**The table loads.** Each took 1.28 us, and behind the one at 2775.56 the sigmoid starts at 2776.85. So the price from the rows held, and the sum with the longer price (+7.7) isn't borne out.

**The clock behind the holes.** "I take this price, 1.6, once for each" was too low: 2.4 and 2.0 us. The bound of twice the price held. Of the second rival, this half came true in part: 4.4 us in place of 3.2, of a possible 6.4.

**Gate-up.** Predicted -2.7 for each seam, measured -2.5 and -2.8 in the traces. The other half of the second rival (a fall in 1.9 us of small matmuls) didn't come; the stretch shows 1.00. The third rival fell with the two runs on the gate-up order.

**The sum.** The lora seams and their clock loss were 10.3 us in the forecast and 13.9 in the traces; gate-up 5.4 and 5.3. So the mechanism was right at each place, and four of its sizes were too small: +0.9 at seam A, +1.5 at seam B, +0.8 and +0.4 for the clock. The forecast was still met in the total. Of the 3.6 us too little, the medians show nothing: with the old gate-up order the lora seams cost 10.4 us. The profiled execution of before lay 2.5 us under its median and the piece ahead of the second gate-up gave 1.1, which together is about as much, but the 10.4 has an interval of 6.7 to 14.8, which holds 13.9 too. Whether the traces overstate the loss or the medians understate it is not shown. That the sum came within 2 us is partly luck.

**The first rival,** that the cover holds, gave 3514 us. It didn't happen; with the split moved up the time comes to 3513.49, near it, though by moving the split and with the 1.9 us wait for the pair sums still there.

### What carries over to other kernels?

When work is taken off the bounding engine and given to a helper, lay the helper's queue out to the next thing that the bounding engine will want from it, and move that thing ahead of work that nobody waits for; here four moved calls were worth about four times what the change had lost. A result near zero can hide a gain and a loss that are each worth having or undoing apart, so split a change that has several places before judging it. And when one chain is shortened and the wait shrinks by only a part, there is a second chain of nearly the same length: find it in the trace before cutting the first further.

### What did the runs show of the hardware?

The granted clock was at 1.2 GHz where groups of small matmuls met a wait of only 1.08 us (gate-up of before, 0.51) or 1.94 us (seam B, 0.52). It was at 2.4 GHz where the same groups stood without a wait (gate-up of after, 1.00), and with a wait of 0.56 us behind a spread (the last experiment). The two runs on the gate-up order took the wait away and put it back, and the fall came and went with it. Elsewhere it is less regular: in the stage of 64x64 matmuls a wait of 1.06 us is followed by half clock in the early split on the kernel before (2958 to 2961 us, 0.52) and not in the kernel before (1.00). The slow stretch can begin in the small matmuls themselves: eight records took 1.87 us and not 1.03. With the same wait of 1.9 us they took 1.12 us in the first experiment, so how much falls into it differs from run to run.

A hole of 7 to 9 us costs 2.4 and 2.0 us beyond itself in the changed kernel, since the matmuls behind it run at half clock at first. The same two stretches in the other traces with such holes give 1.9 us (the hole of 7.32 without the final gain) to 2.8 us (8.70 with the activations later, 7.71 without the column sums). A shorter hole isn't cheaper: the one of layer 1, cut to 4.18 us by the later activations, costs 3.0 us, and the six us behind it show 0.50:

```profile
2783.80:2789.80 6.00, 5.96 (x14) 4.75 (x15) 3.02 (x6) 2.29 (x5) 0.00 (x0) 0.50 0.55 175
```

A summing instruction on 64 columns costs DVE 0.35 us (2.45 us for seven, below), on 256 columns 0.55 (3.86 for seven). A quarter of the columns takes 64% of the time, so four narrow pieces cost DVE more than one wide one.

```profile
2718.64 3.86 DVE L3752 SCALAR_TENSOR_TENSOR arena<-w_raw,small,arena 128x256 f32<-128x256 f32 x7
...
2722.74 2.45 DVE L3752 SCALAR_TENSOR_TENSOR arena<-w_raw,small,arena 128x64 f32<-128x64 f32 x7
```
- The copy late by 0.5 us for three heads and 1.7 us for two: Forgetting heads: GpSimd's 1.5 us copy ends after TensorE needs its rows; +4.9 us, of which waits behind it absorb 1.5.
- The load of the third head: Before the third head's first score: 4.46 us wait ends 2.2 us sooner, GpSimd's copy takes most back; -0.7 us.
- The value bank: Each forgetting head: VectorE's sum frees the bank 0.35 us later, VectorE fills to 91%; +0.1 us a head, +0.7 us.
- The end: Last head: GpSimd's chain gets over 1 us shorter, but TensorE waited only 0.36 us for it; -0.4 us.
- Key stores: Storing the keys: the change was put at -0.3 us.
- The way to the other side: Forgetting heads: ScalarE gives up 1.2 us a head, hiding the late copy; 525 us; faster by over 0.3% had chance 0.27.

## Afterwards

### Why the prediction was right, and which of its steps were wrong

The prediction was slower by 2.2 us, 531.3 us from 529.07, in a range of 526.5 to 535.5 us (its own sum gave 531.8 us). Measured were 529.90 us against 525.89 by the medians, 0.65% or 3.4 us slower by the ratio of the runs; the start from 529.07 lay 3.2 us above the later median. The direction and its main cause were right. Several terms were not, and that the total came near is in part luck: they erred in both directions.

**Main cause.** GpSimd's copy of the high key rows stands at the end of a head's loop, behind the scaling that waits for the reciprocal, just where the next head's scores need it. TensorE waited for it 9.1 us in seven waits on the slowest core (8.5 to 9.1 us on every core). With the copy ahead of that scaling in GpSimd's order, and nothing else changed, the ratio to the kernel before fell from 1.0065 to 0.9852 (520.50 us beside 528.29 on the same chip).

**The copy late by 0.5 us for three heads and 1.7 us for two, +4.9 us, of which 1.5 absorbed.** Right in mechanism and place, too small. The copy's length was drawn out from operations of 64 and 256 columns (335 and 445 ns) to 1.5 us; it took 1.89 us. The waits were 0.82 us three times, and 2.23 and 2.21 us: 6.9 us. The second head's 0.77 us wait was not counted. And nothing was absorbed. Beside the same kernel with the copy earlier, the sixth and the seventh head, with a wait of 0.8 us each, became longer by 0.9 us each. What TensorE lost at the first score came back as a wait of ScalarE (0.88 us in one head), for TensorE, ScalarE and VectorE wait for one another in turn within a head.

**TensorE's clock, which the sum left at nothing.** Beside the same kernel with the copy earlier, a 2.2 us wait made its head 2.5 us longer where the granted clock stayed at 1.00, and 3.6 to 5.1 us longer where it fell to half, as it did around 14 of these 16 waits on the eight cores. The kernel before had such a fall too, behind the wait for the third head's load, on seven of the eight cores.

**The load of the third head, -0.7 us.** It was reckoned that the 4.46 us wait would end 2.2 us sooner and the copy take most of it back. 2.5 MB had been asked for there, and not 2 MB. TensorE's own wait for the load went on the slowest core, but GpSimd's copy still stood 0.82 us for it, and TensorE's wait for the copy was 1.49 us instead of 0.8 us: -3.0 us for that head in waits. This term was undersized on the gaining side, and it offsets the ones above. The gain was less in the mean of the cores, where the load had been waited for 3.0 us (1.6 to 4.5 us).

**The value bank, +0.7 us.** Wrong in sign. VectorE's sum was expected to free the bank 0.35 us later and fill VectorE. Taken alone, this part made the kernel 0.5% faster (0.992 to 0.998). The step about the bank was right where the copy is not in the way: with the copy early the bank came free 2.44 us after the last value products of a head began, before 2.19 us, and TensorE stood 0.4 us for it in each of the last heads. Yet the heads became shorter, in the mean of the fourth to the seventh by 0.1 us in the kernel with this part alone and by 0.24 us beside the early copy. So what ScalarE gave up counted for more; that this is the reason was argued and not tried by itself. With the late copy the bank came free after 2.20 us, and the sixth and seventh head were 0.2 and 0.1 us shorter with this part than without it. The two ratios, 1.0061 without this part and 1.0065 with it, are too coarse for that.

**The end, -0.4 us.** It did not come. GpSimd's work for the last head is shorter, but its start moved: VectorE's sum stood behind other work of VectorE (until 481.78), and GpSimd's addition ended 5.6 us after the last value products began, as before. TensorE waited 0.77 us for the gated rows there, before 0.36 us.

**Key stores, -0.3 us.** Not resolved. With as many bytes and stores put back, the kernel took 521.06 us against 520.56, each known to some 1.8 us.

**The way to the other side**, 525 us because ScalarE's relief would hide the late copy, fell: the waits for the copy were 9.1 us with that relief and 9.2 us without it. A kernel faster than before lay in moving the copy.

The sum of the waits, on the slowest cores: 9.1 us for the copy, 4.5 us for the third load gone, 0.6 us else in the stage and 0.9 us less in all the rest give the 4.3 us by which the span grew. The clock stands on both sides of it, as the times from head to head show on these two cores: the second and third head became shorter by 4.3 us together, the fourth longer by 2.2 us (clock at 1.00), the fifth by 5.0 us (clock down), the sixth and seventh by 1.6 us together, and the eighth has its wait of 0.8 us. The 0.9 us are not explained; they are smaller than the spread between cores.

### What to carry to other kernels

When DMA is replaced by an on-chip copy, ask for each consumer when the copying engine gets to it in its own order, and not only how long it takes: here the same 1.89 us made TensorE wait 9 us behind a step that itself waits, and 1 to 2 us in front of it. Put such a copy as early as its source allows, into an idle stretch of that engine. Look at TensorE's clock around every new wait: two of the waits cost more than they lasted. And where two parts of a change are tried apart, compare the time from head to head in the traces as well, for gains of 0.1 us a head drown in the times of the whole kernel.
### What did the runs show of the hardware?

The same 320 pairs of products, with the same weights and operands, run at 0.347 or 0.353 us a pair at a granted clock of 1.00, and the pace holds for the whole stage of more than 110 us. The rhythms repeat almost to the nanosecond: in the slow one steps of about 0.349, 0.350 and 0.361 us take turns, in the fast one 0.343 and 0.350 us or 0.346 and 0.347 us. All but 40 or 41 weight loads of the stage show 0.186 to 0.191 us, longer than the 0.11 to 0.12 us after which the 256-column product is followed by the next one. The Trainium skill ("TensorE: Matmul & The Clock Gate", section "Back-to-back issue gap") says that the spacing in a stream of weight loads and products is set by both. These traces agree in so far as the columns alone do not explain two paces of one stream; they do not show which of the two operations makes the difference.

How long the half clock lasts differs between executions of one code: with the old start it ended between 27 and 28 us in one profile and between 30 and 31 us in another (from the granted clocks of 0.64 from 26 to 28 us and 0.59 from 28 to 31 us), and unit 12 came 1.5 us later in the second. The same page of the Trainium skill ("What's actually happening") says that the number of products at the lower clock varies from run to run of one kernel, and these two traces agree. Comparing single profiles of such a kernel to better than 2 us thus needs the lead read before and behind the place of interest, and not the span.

EXERCISE INSTRUCTIONS: Copy all lines from the entries that contain the word "prediction".

WRITTEN ANSWER:
### Why the prediction was right, and which of its steps were wrong
The prediction was slower by 2.2 us, 531.3 us from 529.07, in a range of 526.5 to 535.5 us (its own sum gave 531.8 us). Measured were 529.90 us against 525.89 by the medians, 0.65% or 3.4 us slower by the ratio of the runs; the start from 529.07 lay 3.2 us above the later median. The direction and its main cause were right. Several terms were not, and that the total came near is in part luck: they erred in both directions.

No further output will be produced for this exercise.